Items from a dataset
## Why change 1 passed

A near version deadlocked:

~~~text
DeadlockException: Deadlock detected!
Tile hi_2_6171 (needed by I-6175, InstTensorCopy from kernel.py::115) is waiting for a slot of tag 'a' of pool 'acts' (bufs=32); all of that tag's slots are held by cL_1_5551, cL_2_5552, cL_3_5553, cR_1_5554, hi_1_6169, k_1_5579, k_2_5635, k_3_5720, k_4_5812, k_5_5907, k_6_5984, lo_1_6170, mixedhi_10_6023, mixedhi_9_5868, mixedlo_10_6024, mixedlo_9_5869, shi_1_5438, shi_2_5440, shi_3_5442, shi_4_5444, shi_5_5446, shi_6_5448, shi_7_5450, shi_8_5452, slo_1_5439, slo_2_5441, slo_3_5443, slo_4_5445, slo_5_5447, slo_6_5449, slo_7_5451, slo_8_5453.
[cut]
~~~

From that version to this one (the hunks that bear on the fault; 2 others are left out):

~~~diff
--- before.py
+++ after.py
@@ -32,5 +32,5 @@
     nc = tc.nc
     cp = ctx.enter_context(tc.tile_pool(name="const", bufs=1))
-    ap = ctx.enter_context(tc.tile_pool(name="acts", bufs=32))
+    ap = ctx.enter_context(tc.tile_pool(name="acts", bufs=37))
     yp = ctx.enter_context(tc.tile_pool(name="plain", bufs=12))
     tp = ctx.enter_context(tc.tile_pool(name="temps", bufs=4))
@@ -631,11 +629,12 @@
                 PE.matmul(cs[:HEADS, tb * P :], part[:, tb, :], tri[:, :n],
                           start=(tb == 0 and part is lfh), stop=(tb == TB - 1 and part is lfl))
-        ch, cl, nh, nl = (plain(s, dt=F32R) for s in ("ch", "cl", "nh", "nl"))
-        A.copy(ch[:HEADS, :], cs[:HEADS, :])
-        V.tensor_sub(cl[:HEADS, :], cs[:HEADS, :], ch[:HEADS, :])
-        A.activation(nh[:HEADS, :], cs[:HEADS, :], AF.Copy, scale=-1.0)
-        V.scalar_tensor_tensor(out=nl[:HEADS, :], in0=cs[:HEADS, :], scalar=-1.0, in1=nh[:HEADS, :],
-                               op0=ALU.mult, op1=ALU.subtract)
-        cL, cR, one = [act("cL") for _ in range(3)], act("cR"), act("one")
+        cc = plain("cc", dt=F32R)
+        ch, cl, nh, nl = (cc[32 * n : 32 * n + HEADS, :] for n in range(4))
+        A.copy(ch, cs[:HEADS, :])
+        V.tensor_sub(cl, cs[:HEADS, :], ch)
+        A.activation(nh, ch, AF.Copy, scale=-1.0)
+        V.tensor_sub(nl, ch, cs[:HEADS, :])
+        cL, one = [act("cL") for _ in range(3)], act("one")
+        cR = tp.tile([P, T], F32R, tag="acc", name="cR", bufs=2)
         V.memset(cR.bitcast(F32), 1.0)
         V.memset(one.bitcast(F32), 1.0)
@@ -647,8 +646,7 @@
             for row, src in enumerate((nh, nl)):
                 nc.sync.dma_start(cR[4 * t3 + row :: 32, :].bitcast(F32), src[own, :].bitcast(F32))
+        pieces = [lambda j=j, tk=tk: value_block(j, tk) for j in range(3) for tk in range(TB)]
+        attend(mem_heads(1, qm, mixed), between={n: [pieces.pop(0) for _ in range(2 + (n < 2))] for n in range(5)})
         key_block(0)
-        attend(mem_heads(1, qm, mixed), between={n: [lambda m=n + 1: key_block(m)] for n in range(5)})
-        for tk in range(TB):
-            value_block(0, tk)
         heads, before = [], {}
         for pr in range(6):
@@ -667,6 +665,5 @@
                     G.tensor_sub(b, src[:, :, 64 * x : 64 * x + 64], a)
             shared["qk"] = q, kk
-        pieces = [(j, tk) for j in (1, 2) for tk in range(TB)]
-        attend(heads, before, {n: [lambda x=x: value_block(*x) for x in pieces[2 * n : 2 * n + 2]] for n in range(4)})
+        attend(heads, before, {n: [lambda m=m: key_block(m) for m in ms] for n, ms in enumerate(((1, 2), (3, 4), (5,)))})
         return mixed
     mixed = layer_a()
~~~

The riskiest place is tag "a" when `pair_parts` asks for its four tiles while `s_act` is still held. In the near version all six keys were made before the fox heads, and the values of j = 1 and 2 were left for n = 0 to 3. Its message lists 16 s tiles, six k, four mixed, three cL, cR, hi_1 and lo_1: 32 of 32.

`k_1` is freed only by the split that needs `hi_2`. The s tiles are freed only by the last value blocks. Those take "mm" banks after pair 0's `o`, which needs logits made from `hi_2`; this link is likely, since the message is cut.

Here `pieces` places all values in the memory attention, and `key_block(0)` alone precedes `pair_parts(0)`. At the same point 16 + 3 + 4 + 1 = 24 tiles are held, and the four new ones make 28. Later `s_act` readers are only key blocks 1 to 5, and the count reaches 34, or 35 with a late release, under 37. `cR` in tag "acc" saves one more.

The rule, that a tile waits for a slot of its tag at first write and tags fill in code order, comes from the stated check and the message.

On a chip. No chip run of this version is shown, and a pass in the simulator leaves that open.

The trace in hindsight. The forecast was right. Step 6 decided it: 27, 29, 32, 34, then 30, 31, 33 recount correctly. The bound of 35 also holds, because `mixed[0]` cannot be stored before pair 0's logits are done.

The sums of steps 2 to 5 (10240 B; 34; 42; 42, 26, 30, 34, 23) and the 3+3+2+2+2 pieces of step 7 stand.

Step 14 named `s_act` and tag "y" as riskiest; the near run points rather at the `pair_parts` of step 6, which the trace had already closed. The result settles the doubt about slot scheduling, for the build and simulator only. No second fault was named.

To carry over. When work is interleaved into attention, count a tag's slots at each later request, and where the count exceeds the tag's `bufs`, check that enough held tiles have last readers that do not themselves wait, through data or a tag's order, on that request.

==

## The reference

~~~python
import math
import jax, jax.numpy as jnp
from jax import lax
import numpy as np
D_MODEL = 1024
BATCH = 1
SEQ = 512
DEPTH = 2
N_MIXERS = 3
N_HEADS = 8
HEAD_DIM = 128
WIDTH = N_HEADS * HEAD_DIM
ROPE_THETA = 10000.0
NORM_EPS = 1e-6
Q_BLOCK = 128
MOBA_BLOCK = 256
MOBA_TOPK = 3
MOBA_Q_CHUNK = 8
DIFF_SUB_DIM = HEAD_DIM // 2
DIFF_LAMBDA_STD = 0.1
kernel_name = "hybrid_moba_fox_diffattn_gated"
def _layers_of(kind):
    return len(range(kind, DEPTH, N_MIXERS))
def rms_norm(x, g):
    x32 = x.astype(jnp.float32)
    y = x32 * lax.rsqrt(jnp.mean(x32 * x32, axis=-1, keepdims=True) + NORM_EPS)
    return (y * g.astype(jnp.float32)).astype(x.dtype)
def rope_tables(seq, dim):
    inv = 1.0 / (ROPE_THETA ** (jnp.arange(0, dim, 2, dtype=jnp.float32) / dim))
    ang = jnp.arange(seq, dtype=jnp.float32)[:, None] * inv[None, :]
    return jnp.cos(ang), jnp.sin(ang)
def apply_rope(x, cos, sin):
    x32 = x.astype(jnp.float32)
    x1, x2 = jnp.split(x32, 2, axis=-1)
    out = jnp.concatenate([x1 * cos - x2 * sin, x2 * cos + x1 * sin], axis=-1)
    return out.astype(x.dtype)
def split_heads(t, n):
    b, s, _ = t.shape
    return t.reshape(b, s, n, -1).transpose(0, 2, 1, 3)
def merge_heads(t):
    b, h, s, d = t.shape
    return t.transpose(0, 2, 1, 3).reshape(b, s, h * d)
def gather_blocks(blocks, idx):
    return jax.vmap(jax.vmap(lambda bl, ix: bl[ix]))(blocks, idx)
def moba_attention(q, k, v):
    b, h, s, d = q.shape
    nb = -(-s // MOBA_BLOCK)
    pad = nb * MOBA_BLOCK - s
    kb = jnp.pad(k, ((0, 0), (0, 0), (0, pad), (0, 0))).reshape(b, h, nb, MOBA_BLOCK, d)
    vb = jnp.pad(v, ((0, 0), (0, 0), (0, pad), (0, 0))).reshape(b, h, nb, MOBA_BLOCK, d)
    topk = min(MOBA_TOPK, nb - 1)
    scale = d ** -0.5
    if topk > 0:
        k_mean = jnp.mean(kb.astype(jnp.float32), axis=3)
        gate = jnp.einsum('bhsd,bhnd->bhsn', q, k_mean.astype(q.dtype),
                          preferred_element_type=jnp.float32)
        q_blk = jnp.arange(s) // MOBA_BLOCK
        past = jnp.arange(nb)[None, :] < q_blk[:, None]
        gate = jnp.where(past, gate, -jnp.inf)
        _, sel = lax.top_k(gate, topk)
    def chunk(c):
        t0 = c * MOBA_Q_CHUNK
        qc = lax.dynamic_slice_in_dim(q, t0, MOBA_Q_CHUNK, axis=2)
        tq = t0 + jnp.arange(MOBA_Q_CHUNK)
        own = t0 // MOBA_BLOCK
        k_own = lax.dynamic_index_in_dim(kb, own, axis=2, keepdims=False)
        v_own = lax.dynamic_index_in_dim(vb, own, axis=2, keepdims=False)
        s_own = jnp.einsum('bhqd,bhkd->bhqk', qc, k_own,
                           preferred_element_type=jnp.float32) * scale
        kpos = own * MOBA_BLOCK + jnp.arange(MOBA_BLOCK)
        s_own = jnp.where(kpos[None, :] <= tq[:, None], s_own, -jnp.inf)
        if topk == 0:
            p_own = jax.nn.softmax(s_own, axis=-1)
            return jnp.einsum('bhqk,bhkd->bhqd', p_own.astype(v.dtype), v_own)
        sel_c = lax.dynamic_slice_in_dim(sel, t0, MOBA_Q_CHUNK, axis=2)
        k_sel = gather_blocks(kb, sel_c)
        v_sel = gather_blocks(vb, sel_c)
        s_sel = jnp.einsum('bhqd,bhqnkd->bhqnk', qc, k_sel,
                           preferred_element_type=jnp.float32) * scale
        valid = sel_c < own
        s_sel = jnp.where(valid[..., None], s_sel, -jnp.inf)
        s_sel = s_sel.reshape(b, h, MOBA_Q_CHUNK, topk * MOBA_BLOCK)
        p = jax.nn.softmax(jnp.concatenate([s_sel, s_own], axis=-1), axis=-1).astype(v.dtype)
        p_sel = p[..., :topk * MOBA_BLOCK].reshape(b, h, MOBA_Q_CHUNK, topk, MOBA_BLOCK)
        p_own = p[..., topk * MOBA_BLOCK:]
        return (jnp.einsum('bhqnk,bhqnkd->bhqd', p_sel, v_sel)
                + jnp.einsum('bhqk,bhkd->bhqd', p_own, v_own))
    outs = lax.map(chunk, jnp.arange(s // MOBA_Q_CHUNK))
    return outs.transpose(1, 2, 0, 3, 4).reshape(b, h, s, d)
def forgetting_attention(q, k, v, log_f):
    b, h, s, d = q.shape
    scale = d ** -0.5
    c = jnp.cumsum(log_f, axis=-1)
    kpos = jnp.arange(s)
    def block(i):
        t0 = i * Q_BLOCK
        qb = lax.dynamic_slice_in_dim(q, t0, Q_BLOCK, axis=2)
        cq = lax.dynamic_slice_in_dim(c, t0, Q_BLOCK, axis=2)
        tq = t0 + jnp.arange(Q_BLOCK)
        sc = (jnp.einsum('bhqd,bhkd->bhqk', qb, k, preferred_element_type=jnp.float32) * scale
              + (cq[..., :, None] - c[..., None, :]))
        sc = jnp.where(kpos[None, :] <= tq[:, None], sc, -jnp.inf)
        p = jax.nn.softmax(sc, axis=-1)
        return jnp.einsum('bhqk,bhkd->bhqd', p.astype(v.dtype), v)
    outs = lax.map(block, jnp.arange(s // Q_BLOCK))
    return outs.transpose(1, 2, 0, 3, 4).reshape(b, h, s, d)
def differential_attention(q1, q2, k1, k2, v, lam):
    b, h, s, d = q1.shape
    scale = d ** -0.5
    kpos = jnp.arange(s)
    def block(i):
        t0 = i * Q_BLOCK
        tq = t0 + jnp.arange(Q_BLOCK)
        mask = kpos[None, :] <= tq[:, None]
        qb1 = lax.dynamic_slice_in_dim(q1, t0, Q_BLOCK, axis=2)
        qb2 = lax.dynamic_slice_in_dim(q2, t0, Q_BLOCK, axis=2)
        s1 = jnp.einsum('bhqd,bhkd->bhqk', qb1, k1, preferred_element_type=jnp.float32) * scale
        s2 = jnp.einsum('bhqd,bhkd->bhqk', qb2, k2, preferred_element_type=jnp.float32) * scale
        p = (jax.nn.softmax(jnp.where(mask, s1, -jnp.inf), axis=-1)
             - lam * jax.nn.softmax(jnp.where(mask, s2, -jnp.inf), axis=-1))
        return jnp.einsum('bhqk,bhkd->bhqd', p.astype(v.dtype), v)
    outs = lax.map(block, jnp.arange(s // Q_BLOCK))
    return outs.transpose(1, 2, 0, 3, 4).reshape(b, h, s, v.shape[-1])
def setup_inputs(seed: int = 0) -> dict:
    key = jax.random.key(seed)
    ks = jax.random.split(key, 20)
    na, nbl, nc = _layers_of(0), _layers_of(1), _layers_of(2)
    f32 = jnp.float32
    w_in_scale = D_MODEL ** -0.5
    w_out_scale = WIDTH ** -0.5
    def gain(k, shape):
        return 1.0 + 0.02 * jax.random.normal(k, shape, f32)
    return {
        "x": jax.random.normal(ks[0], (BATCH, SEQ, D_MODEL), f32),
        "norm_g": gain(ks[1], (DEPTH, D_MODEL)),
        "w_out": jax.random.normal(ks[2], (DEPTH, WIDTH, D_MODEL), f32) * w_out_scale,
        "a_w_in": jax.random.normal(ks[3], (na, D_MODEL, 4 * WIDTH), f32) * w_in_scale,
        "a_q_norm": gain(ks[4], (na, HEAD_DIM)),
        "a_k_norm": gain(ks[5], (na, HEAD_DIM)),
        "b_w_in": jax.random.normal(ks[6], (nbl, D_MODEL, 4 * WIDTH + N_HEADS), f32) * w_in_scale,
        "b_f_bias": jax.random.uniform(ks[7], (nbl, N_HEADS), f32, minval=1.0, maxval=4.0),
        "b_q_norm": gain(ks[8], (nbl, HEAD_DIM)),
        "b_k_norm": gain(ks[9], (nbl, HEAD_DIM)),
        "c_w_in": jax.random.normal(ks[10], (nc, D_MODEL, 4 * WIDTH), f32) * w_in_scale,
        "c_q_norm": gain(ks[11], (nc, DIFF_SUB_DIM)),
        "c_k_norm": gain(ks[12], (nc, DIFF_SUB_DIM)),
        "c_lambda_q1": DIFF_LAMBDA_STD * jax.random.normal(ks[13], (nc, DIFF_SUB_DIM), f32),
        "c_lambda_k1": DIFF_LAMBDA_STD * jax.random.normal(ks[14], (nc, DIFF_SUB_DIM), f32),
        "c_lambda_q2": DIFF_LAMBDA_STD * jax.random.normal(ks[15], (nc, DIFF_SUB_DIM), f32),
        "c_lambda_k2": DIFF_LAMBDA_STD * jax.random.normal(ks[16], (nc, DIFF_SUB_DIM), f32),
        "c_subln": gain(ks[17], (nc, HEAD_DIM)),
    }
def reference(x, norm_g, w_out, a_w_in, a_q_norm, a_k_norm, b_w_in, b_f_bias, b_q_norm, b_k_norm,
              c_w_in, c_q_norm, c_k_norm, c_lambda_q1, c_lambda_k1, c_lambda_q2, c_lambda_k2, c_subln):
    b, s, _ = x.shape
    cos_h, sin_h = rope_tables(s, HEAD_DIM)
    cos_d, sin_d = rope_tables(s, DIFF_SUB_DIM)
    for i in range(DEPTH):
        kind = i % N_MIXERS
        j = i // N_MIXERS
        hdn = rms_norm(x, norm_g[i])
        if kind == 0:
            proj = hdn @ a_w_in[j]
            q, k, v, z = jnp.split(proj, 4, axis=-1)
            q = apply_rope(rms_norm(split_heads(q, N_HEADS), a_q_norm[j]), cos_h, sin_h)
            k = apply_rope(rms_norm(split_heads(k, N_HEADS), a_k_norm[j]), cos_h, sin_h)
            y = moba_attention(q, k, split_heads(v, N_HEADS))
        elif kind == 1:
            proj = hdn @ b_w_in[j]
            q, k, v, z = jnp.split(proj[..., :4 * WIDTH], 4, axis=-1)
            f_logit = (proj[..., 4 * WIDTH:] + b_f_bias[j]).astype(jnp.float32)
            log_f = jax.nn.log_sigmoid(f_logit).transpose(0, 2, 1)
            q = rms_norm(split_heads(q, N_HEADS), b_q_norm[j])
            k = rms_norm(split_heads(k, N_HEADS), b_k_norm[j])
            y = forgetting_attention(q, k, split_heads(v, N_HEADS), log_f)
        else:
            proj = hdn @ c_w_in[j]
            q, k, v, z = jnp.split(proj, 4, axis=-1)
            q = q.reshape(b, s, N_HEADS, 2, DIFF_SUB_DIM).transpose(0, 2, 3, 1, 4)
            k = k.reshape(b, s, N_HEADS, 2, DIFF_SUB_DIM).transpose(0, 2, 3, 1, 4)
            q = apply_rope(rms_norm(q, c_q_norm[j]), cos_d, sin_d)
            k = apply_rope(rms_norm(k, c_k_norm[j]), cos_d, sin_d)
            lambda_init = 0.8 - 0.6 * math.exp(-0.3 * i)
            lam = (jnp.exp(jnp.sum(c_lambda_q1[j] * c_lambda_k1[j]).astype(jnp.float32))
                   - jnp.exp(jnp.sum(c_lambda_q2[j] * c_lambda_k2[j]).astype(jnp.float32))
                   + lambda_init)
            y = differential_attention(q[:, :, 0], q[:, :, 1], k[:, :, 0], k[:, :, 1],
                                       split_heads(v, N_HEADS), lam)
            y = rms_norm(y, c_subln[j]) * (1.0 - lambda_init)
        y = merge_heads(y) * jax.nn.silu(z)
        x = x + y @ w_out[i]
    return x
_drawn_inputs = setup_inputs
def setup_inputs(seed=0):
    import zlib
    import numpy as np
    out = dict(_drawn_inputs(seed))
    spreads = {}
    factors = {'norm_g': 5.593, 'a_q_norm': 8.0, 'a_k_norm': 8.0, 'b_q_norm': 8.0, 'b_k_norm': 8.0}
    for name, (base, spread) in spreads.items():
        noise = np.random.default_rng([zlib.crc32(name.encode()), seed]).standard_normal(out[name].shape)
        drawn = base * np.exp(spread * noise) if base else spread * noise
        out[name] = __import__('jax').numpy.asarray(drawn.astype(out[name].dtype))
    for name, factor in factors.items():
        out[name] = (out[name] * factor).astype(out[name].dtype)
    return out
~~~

**Exercise details:** What you give back should be exactly the lines of the data above from the line with "## Why change 1 passed" through the line with "DeadlockException: Deadlock detected!", both of those included, and nothing more.

**Answer to the exercise:**
## Why change 1 passed

A near version deadlocked:

~~~text
DeadlockException: Deadlock detected!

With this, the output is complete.